─── Entries shown ───

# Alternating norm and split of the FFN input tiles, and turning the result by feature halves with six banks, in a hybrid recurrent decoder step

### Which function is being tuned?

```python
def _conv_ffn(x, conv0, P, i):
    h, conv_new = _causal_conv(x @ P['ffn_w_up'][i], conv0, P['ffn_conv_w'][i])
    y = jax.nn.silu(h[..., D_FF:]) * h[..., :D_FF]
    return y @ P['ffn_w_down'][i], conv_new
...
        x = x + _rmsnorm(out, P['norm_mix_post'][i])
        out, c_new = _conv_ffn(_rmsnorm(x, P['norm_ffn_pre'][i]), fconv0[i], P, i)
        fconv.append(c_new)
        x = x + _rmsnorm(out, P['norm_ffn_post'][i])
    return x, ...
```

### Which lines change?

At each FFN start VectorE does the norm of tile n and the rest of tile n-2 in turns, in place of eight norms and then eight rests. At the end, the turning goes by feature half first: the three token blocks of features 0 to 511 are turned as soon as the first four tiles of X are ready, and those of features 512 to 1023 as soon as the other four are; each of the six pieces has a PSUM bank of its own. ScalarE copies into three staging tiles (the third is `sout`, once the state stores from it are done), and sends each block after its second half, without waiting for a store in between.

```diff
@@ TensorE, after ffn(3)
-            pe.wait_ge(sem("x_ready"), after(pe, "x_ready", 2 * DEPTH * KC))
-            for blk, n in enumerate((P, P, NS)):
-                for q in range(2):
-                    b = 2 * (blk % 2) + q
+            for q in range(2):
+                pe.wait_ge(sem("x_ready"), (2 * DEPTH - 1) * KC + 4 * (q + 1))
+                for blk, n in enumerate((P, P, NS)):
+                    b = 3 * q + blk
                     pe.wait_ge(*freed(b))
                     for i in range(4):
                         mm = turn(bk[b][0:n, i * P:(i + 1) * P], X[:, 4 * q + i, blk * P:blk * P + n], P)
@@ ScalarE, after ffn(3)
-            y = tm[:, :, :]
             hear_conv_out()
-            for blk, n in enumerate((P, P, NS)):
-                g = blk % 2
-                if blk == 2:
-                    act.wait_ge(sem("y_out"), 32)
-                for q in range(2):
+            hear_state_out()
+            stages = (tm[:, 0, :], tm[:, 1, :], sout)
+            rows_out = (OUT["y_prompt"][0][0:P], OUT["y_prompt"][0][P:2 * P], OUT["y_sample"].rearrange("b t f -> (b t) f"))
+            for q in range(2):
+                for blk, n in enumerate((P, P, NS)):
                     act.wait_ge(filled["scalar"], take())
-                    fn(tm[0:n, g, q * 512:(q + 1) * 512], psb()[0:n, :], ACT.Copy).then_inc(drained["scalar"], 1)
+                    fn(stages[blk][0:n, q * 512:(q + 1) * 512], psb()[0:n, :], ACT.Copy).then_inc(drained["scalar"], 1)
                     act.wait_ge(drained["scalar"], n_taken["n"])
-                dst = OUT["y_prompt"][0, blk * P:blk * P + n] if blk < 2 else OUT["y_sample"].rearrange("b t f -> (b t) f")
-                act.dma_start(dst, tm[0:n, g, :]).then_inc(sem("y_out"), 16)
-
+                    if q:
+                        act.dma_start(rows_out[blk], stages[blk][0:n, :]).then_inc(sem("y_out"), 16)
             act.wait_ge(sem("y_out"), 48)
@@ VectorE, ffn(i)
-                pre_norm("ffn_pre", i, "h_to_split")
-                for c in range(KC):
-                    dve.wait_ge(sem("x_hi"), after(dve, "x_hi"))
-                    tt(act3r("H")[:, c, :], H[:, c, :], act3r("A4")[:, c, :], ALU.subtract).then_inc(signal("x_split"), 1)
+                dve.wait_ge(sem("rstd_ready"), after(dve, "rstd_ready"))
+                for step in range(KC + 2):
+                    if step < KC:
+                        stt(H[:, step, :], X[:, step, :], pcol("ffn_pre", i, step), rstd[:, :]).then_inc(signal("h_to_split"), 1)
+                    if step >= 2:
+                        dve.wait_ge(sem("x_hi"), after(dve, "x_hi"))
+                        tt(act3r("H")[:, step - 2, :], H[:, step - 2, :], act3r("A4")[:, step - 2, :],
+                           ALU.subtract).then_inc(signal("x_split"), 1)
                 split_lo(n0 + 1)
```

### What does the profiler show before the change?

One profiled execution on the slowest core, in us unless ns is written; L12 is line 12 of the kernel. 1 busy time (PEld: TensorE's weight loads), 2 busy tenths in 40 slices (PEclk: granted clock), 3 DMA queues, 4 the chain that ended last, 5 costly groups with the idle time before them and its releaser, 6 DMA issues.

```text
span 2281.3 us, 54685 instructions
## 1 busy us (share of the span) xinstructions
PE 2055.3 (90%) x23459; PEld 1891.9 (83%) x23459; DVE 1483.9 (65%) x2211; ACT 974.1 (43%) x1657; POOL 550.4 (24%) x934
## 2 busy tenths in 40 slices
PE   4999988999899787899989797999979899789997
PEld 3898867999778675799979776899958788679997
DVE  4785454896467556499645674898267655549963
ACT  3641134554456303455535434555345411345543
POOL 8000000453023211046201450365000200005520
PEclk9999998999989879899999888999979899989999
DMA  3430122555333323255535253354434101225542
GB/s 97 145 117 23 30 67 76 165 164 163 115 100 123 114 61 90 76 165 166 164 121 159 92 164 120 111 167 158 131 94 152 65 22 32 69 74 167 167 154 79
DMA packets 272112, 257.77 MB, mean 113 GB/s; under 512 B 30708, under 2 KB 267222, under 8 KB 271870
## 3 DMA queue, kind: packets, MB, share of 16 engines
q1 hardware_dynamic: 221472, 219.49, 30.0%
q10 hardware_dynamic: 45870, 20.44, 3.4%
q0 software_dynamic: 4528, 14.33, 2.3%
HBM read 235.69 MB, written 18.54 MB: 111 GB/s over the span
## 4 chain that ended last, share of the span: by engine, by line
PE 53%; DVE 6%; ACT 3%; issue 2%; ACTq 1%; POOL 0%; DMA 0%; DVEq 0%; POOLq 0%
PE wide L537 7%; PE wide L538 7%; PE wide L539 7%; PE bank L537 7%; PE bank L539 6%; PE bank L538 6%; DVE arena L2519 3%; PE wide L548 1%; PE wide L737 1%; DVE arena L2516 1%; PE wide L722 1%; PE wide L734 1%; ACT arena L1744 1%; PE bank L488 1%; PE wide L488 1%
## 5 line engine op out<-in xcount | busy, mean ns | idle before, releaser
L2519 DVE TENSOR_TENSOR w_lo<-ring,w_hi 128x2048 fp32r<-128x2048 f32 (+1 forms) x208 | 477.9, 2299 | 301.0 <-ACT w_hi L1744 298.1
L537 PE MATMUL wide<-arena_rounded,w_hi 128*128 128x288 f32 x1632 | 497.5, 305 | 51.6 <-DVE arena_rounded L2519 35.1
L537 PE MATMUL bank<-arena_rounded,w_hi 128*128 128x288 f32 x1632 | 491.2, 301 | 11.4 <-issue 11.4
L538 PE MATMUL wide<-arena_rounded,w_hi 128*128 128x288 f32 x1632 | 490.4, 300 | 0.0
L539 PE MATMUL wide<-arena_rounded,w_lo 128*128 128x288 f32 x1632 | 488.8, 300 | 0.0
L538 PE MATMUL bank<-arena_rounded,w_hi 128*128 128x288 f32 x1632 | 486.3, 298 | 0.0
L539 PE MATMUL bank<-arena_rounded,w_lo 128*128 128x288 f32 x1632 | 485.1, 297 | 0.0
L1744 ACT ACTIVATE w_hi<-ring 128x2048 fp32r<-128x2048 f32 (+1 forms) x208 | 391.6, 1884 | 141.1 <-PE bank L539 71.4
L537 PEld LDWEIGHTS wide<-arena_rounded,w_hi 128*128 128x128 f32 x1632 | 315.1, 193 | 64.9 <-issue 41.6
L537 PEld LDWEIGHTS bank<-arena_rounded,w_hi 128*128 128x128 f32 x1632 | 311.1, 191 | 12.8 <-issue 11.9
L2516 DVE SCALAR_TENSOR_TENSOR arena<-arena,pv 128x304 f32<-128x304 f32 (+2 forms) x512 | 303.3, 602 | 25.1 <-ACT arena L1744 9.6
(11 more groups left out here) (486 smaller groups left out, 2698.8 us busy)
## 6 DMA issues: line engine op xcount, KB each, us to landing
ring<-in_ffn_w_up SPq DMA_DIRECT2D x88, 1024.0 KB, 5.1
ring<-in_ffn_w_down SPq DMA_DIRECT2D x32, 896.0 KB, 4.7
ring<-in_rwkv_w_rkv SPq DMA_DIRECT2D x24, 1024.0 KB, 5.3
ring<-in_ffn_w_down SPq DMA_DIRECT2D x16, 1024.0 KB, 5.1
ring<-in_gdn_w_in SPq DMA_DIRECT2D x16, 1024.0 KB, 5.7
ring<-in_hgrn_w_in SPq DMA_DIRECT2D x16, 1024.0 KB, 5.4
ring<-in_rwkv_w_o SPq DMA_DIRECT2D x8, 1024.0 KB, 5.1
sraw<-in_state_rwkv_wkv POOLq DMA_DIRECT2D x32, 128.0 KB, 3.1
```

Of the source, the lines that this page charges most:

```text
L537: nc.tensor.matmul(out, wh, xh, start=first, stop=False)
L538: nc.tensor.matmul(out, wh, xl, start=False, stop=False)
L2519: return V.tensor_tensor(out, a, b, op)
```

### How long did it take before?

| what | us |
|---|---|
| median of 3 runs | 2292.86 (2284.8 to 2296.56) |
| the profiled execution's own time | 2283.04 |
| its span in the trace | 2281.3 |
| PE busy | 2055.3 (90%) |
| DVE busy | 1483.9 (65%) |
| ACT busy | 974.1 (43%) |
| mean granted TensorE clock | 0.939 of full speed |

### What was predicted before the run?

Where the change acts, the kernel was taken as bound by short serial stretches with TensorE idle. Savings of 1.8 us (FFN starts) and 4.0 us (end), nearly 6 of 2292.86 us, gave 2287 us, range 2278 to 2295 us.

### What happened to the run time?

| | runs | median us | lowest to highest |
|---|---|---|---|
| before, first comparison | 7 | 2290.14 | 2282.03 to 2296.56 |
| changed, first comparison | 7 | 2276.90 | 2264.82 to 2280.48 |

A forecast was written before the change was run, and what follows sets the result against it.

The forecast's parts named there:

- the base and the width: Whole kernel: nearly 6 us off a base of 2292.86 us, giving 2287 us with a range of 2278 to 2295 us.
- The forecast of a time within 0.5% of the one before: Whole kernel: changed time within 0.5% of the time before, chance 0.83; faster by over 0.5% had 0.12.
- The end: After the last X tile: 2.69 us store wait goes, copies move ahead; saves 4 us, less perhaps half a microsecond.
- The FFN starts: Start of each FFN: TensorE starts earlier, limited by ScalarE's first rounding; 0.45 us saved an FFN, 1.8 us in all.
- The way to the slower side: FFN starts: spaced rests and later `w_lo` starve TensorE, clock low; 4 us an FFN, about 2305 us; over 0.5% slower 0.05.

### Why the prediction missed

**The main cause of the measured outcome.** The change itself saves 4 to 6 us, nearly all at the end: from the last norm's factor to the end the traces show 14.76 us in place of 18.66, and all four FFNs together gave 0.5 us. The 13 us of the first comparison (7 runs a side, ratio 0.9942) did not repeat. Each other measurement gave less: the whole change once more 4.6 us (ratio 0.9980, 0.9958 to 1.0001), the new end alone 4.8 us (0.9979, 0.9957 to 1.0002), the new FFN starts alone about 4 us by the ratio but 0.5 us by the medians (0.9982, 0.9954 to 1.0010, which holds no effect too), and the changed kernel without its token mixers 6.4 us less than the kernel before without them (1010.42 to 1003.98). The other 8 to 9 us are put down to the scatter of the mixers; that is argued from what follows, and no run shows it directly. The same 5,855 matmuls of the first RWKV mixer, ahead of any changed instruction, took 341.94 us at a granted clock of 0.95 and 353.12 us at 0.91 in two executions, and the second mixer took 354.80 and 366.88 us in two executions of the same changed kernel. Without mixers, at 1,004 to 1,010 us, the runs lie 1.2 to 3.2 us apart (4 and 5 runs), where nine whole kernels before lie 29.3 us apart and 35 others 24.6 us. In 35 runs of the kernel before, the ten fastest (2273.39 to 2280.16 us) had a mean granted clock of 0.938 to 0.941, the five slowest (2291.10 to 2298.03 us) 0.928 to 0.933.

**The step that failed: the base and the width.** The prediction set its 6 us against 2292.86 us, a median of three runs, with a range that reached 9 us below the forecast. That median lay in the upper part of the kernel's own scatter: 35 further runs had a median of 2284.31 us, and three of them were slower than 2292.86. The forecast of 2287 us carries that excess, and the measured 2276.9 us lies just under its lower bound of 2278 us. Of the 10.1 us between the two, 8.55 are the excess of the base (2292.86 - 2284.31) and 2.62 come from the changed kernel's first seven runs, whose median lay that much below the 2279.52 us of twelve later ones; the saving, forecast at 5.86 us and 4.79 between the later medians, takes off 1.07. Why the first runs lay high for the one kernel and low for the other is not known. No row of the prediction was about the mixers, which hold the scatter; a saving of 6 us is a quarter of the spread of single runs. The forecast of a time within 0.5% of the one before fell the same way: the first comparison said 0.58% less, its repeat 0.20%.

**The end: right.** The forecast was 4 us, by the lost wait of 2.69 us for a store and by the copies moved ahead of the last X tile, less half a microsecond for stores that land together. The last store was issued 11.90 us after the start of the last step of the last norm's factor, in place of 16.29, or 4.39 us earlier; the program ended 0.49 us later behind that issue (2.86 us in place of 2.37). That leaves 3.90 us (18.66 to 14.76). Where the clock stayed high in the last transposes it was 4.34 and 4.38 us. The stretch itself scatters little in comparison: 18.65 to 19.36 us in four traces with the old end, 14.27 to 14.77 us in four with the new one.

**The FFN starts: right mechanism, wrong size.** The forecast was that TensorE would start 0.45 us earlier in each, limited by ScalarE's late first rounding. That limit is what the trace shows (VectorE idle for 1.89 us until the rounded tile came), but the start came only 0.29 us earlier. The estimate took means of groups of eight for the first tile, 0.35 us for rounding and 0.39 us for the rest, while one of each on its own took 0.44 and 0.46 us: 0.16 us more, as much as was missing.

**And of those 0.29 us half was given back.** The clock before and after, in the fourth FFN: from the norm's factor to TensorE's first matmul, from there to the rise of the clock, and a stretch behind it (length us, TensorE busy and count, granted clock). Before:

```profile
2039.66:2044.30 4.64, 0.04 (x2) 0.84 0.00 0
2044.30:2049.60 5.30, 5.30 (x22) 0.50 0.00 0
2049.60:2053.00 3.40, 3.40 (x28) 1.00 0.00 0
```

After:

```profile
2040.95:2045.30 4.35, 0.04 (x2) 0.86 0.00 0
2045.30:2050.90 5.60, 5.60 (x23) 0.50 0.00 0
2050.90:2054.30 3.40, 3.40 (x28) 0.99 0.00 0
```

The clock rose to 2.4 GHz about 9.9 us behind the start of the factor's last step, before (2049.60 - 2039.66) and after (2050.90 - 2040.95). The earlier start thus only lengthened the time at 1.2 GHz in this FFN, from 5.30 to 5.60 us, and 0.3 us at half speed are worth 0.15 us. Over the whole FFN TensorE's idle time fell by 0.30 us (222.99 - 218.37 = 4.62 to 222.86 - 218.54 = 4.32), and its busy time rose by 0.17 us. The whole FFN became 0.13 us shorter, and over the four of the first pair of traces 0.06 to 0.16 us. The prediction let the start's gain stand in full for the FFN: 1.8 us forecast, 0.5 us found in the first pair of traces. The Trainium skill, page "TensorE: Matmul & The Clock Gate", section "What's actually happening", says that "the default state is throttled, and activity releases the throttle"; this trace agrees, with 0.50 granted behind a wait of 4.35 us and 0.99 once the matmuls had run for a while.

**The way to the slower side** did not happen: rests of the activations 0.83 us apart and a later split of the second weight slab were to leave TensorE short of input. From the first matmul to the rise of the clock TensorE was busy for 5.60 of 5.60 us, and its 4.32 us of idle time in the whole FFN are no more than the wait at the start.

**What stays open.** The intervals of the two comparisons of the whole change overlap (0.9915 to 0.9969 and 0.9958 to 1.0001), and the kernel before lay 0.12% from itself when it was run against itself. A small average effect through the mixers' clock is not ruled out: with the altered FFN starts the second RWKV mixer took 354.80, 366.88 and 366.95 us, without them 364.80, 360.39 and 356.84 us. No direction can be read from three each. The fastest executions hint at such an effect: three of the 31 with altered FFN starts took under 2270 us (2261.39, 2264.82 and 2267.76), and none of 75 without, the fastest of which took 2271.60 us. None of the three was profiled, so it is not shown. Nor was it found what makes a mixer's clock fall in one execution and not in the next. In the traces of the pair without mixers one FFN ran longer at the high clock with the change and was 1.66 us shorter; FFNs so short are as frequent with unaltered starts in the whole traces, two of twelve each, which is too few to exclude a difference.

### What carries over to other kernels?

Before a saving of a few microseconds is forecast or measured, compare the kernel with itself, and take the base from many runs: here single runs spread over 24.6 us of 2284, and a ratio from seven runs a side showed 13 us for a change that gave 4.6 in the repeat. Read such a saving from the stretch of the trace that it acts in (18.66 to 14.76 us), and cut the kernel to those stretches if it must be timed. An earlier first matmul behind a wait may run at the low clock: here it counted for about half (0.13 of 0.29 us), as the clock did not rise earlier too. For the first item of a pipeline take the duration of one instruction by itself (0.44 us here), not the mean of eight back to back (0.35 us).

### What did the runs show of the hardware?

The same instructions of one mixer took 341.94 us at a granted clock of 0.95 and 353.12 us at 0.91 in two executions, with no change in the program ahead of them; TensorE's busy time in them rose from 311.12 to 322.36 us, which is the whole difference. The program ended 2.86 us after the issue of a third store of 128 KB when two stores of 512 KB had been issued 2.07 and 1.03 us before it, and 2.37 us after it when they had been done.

───

Goal of the exercise = Extract every line above containing the word "lines".

Exercise response =
### Which lines change?
Of the source, the lines that this page charges most:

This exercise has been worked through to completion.